What to do ▸
Only the lines below, from the one with "- j = 0: out" through the one with "- j = 3: out", are to be written out, exactly.

(Beginning of Data records)

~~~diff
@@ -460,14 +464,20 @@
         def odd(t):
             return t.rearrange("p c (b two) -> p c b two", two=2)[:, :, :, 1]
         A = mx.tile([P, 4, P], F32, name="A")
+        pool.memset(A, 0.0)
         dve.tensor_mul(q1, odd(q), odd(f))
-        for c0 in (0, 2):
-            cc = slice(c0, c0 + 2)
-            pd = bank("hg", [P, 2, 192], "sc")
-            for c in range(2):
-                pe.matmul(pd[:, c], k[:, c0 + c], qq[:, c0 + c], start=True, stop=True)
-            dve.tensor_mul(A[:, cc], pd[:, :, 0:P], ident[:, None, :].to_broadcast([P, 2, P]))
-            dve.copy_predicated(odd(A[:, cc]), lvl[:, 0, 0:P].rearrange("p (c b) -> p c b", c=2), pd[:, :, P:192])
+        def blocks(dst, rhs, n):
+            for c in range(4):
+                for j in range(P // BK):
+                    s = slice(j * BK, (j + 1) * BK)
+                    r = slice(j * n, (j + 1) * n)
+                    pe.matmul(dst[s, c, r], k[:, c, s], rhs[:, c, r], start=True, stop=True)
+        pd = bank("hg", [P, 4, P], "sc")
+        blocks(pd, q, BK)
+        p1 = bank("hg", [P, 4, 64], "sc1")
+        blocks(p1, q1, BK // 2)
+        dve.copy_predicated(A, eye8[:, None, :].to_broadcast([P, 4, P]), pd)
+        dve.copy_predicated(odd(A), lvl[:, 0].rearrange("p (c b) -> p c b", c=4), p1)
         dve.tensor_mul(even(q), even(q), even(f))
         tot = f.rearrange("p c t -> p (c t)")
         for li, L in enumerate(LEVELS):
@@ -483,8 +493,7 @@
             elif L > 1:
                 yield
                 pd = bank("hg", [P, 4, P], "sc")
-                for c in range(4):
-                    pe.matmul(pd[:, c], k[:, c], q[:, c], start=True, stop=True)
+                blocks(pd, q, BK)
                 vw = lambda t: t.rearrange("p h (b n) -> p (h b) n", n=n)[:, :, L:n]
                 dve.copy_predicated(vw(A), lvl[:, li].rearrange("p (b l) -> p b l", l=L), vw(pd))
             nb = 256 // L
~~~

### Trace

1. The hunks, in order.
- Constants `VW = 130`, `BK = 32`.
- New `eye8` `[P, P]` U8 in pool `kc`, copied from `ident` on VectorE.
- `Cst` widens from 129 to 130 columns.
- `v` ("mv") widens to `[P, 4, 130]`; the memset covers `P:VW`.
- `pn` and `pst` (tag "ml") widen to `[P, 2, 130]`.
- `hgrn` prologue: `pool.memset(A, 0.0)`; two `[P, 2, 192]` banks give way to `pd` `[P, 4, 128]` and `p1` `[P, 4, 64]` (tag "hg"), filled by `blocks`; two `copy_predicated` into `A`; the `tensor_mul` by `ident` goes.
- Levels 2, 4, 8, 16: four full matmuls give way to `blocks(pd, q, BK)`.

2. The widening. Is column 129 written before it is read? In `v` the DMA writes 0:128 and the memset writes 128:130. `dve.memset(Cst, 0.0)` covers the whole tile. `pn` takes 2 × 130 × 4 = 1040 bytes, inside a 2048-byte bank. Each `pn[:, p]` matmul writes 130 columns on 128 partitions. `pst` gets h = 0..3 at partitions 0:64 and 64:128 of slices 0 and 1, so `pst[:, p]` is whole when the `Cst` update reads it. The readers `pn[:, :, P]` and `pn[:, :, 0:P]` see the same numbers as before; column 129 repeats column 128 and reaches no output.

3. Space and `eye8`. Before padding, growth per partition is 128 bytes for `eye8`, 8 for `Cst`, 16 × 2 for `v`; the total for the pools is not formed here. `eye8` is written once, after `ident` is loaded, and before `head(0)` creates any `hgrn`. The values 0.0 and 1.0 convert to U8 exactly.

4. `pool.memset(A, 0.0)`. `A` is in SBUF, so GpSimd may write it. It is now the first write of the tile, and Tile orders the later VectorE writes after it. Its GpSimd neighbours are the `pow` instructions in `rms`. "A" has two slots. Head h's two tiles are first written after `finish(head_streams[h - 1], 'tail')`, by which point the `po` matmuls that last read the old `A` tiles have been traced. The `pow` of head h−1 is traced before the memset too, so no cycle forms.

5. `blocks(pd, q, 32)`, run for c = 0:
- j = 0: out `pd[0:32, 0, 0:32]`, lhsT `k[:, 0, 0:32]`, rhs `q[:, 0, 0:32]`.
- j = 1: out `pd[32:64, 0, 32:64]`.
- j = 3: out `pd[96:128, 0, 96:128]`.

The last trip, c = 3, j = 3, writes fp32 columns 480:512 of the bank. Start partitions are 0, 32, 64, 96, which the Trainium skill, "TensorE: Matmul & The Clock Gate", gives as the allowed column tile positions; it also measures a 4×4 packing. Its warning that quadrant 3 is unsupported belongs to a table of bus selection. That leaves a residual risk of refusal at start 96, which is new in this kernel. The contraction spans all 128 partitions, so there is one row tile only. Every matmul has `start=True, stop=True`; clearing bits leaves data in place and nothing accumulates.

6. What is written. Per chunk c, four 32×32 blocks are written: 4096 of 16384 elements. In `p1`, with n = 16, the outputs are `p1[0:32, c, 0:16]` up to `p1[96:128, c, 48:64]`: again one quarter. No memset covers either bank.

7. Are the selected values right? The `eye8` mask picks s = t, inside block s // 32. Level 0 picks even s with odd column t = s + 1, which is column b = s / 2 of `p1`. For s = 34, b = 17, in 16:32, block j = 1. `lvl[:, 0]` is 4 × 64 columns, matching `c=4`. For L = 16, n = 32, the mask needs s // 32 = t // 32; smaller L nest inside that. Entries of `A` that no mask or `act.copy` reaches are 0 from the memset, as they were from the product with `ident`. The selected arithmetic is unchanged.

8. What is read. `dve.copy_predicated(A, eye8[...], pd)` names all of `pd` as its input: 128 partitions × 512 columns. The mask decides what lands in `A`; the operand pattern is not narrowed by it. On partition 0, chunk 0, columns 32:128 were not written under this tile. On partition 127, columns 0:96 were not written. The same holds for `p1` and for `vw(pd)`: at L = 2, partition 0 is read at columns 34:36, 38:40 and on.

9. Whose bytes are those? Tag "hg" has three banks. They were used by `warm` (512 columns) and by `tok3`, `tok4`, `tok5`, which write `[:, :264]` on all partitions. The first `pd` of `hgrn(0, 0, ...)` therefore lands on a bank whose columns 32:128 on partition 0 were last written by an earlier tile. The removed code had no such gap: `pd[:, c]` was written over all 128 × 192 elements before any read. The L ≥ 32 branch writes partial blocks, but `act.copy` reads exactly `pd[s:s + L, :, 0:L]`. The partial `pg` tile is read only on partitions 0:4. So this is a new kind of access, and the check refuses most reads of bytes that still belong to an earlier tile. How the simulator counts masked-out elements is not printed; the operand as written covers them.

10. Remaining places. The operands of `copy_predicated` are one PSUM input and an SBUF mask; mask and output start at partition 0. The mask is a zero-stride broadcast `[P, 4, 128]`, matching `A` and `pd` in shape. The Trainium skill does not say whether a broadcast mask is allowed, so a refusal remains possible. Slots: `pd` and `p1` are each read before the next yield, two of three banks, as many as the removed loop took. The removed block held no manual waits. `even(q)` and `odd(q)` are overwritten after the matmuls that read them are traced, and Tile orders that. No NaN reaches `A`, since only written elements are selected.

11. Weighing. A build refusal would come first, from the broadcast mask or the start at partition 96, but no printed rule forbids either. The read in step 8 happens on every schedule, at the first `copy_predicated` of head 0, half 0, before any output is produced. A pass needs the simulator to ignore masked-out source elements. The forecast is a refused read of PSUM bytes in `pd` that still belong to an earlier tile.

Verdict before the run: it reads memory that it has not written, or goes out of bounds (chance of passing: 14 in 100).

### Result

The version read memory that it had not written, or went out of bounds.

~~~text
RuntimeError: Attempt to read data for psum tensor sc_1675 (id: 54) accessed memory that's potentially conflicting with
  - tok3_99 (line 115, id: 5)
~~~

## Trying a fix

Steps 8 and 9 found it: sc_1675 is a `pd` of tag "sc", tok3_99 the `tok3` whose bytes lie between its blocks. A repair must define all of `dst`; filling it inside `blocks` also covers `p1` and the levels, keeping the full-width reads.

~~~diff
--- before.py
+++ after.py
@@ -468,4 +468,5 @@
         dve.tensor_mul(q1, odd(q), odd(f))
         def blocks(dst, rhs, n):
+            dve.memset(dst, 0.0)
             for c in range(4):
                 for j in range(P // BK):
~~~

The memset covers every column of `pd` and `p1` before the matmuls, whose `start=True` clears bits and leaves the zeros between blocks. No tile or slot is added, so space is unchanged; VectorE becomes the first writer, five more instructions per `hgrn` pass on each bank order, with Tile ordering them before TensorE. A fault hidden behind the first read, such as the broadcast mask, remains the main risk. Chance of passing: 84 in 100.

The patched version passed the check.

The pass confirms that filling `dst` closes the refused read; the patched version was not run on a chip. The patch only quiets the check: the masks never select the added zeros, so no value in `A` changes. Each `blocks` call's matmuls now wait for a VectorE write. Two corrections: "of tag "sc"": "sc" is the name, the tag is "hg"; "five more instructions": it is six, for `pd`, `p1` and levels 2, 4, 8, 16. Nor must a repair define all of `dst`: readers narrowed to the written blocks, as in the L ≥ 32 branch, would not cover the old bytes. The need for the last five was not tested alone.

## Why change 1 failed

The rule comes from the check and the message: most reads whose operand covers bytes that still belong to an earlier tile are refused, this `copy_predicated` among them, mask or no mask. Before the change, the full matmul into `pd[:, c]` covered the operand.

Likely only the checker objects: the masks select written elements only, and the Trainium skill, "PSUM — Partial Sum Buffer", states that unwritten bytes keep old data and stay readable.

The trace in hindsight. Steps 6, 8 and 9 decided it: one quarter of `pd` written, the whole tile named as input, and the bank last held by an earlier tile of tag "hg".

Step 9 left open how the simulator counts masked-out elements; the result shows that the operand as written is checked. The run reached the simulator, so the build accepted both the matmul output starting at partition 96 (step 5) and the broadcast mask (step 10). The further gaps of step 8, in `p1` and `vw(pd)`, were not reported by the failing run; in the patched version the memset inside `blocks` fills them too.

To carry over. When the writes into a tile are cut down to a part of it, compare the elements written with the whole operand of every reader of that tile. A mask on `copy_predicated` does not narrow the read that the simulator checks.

(End of Data records)

Your response ▸
- j = 0: out `pd[0:32, 0, 0:32]`, lhsT `k[:, 0, 0:32]`, rhs `q[:, 0, 0:32]`.
- j = 1: out `pd[32:64, 0, 32:64]`.
- j = 3: out `pd[96:128, 0, 96:128]`.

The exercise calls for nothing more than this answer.